**Action item**
Lines with the word "bufs" in them must be copied from the records below.

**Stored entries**

========

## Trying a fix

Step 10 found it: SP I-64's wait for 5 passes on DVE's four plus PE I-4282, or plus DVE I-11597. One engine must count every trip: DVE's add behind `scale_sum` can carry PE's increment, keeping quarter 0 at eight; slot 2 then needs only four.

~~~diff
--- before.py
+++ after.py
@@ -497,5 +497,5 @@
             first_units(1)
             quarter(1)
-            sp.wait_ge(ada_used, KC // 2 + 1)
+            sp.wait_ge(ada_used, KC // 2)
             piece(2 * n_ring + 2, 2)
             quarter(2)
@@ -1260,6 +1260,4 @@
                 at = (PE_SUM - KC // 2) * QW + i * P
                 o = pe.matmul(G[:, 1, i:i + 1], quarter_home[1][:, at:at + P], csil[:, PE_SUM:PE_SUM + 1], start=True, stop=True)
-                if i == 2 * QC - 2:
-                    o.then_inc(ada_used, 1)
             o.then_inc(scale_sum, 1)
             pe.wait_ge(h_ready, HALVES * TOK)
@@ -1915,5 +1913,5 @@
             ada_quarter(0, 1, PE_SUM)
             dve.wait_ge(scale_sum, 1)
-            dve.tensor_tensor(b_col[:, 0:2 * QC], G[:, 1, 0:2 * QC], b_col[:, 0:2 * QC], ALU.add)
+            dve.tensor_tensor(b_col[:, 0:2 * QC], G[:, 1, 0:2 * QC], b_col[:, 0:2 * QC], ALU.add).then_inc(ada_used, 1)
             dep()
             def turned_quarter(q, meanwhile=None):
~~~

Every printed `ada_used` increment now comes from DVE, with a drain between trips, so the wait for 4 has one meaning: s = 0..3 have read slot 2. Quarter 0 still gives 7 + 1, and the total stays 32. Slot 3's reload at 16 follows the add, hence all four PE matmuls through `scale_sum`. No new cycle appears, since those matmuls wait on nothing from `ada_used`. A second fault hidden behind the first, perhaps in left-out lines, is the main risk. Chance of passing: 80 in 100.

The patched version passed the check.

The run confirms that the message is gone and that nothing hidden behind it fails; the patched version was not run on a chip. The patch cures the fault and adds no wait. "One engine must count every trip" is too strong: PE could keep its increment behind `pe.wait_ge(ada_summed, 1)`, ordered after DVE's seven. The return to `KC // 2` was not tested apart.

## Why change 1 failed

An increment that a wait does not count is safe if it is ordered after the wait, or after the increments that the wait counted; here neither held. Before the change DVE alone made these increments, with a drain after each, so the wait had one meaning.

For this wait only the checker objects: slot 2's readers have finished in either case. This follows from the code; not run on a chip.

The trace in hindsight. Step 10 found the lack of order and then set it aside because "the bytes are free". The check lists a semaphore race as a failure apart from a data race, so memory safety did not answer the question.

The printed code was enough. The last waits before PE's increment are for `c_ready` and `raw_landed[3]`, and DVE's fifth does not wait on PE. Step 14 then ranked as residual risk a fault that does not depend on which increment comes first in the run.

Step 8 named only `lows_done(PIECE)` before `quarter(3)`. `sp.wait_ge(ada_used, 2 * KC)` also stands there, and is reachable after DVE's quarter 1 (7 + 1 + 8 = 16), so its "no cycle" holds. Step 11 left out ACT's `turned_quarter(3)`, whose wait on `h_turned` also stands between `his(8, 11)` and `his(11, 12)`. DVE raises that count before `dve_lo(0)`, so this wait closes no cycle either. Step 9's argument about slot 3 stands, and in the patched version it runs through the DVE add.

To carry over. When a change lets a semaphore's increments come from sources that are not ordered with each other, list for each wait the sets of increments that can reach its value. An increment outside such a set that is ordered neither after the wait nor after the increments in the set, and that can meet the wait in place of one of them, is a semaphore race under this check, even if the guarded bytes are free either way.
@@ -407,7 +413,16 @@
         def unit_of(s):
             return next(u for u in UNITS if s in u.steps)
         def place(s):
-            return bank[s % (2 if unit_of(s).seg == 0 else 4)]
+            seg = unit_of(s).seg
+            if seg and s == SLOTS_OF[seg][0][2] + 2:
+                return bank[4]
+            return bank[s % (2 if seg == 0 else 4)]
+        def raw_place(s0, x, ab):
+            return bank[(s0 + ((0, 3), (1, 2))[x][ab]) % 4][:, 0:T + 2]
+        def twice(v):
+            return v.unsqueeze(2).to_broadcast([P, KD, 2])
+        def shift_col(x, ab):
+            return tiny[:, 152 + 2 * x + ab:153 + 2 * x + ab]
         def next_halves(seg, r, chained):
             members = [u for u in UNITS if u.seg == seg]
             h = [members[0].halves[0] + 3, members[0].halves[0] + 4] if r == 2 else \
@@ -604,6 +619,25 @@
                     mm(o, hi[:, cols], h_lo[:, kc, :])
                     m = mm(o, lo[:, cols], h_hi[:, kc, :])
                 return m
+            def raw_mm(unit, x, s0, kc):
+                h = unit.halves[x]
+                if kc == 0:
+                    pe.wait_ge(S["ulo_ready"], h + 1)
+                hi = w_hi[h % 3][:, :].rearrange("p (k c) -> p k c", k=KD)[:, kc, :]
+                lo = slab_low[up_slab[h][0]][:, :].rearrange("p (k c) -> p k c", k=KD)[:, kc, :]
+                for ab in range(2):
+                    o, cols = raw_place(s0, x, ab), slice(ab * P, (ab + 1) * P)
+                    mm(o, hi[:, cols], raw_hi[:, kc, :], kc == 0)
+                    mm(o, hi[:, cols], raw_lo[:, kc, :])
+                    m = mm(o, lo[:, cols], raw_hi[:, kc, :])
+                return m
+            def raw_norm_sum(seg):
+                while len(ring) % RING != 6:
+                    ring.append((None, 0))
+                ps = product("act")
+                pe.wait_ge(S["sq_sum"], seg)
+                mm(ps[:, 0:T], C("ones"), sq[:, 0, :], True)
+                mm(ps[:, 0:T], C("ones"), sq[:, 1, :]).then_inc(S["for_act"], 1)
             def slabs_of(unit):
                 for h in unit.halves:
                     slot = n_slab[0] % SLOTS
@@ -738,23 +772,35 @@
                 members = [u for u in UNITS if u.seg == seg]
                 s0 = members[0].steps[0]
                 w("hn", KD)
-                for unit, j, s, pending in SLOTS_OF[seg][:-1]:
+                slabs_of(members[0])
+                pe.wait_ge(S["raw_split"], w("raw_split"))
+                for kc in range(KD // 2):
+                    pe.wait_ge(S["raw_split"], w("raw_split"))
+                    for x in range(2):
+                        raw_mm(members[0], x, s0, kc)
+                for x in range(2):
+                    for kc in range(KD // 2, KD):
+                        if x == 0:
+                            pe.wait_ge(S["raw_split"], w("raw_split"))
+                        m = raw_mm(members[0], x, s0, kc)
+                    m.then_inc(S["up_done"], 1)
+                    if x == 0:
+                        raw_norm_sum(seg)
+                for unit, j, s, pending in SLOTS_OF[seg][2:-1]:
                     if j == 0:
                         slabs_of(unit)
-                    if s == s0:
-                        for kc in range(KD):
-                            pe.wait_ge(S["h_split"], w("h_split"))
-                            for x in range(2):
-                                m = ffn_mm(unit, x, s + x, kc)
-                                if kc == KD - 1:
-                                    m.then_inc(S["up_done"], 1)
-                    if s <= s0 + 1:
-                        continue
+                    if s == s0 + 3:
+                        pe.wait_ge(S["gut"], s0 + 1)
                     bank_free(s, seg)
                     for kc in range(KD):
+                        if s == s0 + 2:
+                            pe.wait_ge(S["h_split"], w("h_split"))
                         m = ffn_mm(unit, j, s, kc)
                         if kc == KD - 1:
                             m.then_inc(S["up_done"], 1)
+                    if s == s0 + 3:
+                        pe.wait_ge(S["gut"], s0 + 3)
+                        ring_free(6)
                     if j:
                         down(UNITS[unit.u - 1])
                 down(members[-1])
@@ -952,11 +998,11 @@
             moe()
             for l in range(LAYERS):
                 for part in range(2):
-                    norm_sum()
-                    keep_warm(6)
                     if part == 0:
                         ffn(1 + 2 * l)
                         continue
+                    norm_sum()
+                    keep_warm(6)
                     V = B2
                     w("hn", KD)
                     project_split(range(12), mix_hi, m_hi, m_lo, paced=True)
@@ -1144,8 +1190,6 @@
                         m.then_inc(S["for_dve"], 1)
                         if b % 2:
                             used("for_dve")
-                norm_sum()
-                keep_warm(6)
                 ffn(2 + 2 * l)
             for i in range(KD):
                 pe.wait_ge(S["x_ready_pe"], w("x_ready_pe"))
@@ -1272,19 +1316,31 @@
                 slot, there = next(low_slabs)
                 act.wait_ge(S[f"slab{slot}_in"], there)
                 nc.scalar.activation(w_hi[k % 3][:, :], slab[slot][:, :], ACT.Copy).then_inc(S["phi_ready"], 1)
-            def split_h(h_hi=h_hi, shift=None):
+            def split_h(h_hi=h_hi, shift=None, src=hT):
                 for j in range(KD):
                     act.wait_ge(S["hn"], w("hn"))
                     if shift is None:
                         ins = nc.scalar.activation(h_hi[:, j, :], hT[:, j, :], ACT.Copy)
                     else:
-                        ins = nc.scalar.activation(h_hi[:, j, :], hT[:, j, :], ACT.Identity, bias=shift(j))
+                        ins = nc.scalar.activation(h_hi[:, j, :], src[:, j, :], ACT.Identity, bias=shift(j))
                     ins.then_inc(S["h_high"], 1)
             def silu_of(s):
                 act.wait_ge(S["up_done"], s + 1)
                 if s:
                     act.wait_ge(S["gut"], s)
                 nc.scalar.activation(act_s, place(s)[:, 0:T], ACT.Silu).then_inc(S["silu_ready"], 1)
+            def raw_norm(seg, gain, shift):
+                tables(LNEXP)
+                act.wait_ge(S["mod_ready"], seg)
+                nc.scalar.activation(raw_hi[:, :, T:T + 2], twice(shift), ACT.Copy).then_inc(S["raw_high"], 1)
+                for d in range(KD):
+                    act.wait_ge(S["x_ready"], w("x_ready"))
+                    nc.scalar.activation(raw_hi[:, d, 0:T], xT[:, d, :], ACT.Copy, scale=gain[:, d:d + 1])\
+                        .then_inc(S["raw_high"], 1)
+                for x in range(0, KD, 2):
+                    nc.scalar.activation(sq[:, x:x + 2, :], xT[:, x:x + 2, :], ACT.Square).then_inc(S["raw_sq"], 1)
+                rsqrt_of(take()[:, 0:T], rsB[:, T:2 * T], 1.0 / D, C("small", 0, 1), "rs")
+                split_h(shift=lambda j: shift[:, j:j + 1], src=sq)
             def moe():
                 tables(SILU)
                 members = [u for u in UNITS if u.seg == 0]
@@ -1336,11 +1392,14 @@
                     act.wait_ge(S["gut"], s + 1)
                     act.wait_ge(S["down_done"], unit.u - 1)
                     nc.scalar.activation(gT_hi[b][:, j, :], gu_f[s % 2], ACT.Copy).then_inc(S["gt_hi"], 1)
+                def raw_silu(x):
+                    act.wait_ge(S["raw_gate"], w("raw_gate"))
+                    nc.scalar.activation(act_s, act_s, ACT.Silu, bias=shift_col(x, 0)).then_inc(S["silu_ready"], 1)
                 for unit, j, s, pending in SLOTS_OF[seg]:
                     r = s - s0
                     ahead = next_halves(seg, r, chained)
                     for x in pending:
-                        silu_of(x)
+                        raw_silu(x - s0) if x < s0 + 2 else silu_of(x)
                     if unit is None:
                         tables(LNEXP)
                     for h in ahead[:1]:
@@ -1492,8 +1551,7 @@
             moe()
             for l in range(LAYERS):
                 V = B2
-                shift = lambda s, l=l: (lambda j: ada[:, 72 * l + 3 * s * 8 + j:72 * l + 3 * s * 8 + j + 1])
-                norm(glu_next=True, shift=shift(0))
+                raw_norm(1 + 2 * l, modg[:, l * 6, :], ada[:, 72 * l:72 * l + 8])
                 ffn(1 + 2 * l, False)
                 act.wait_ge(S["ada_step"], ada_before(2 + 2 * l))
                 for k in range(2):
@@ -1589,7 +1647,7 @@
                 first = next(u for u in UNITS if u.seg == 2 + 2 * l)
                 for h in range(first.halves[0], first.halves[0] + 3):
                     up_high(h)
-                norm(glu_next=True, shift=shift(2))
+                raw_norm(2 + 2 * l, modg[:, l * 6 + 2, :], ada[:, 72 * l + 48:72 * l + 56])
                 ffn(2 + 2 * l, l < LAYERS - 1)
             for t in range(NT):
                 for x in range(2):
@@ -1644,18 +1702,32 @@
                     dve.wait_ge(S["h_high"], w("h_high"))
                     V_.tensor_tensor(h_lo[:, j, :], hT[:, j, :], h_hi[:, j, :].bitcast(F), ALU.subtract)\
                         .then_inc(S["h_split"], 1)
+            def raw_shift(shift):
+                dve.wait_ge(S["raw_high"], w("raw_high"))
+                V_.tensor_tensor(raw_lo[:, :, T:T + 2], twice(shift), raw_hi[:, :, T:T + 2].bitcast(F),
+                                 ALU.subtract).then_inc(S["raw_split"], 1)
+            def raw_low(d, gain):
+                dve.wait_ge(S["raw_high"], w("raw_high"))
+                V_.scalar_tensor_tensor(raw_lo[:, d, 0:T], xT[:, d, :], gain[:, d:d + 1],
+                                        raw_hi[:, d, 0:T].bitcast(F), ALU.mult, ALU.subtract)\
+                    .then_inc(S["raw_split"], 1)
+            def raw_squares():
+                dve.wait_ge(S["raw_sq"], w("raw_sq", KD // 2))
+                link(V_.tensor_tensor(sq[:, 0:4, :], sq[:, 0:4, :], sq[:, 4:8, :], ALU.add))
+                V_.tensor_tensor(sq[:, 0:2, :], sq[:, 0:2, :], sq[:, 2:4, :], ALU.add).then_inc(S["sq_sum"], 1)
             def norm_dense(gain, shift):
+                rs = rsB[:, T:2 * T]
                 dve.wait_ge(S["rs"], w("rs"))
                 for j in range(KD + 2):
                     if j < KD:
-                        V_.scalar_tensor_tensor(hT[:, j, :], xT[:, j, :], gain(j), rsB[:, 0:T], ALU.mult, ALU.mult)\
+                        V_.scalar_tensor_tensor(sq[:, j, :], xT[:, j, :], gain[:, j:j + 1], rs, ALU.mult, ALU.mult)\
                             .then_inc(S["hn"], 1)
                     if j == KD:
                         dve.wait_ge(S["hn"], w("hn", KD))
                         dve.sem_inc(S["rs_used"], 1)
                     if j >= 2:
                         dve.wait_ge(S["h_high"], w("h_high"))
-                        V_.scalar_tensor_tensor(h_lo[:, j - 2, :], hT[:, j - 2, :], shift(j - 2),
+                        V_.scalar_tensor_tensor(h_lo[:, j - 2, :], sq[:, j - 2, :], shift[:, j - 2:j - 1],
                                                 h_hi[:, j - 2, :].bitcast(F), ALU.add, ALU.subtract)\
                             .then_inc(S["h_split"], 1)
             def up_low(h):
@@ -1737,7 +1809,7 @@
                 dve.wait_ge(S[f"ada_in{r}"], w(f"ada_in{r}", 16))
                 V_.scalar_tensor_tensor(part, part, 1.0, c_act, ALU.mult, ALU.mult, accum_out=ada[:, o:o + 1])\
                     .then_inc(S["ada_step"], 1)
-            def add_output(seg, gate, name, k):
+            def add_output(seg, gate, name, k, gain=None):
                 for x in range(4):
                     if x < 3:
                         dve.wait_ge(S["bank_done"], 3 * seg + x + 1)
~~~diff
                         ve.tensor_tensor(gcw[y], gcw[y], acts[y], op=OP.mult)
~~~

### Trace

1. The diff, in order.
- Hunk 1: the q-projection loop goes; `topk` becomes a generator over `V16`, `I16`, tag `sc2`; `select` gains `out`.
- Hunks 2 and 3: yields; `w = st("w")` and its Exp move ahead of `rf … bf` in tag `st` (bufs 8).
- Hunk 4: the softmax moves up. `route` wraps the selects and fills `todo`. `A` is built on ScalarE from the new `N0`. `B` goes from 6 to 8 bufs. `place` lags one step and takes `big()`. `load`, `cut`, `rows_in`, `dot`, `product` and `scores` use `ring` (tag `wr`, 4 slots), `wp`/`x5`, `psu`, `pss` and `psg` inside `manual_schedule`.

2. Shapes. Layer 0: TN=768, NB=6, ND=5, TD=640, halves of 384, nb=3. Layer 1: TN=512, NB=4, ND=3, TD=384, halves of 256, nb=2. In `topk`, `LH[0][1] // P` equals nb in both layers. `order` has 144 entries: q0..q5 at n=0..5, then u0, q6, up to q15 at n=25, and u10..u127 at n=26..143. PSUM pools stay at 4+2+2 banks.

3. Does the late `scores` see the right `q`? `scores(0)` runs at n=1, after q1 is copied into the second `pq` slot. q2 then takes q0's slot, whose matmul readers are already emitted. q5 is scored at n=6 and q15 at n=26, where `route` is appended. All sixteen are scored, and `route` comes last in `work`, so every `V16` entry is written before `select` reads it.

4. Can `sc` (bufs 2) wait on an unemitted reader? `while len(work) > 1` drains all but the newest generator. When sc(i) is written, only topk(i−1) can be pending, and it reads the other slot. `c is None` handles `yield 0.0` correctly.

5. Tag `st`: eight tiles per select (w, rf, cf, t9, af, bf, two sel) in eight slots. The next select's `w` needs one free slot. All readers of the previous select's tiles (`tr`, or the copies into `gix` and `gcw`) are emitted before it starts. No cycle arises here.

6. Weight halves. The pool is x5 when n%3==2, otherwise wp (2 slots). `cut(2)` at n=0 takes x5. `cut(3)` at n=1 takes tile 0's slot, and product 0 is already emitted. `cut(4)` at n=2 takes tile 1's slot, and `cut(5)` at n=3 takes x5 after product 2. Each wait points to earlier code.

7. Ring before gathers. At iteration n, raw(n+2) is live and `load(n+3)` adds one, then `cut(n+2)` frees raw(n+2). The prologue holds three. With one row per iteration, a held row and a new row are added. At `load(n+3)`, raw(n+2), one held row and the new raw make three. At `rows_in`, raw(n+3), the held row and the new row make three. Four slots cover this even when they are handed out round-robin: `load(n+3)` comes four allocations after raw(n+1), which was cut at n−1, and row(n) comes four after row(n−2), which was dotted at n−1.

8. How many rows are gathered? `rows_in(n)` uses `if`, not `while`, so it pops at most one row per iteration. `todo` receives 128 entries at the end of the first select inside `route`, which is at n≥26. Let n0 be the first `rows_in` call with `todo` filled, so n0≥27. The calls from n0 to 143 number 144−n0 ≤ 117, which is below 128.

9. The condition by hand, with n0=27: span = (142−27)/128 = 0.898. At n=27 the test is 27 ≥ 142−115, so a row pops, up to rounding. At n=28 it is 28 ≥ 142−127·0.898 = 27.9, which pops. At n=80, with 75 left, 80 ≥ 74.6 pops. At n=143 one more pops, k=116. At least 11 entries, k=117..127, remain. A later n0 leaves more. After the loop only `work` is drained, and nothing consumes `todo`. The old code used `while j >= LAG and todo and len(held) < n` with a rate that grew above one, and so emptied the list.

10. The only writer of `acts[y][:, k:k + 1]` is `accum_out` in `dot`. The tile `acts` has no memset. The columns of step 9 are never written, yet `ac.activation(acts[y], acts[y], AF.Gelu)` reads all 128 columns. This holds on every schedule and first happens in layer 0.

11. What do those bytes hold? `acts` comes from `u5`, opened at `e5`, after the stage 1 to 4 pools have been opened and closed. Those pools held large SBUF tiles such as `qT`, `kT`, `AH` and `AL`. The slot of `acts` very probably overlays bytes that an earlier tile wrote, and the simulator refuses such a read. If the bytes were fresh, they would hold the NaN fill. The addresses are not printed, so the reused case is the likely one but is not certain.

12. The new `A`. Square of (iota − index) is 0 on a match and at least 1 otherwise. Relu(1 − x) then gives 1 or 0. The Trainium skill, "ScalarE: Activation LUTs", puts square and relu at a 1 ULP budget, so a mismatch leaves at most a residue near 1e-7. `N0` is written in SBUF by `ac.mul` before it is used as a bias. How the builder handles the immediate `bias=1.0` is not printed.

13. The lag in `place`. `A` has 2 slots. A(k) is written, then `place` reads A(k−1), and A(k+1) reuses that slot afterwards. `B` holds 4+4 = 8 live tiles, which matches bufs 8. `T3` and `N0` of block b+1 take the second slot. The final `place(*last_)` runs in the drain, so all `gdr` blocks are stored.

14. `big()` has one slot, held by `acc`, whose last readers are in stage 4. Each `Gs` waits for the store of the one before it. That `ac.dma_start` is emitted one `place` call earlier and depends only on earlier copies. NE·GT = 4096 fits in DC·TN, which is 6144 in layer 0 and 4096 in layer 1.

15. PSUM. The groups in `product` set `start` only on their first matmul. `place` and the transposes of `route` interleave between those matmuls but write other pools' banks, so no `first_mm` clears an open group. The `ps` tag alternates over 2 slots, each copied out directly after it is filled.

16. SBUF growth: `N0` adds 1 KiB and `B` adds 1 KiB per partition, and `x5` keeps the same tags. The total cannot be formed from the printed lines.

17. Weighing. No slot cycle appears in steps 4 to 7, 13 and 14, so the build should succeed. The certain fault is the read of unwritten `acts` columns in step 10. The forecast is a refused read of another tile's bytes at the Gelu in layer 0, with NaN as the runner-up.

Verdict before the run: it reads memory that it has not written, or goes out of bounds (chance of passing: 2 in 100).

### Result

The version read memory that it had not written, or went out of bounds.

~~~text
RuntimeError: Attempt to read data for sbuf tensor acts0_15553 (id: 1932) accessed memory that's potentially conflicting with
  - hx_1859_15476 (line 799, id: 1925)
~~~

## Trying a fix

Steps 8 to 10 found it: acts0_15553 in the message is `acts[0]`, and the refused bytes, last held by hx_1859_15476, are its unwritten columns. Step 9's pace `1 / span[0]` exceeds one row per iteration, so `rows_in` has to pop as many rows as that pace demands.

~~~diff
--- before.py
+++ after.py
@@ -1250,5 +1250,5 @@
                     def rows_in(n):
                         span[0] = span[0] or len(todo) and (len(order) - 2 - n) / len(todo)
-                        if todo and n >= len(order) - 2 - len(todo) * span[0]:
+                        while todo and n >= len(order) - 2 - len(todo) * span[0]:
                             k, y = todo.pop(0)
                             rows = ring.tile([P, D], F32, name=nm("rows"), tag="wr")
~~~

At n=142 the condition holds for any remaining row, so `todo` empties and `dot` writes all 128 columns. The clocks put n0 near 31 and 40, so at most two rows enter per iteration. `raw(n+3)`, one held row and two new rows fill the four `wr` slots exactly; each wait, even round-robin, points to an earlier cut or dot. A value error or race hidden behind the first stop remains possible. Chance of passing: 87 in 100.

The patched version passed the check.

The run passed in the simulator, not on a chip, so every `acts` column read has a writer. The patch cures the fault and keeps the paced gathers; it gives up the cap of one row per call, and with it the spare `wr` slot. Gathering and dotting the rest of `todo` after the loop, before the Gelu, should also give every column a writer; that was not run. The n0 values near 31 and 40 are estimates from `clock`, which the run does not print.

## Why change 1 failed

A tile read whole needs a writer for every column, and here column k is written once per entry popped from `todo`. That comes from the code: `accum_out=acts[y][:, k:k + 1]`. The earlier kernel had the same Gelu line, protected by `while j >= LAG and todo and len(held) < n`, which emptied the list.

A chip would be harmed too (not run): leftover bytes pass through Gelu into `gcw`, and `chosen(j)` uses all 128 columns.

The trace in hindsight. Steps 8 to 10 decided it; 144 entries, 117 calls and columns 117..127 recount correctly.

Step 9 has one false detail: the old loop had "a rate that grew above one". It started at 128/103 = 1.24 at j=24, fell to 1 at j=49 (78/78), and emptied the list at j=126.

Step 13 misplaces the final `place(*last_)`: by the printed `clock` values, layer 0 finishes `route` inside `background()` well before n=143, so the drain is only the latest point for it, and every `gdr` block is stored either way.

========

**Completed exercise**
- Hunks 2 and 3: yields; `w = st("w")` and its Exp move ahead of `rf … bf` in tag `st` (bufs 8).
- Hunk 4: the softmax moves up. `route` wraps the selects and fills `todo`. `A` is built on ScalarE from the new `N0`. `B` goes from 6 to 8 bufs. `place` lags one step and takes `big()`. `load`, `cut`, `rows_in`, `dot`, `product` and `scores` use `ring` (tag `wr`, 4 slots), `wp`/`x5`, `psu`, `pss` and `psg` inside `manual_schedule`.
4. Can `sc` (bufs 2) wait on an unemitted reader? `while len(work) > 1` drains all but the newest generator. When sc(i) is written, only topk(i−1) can be pending, and it reads the other slot. `c is None` handles `yield 0.0` correctly.
13. The lag in `place`. `A` has 2 slots. A(k) is written, then `place` reads A(k−1), and A(k+1) reuses that slot afterwards. `B` holds 4+4 = 8 live tiles, which matches bufs 8. `T3` and `N0` of block b+1 take the second slot. The final `place(*last_)` runs in the drain, so all `gdr` blocks are stored.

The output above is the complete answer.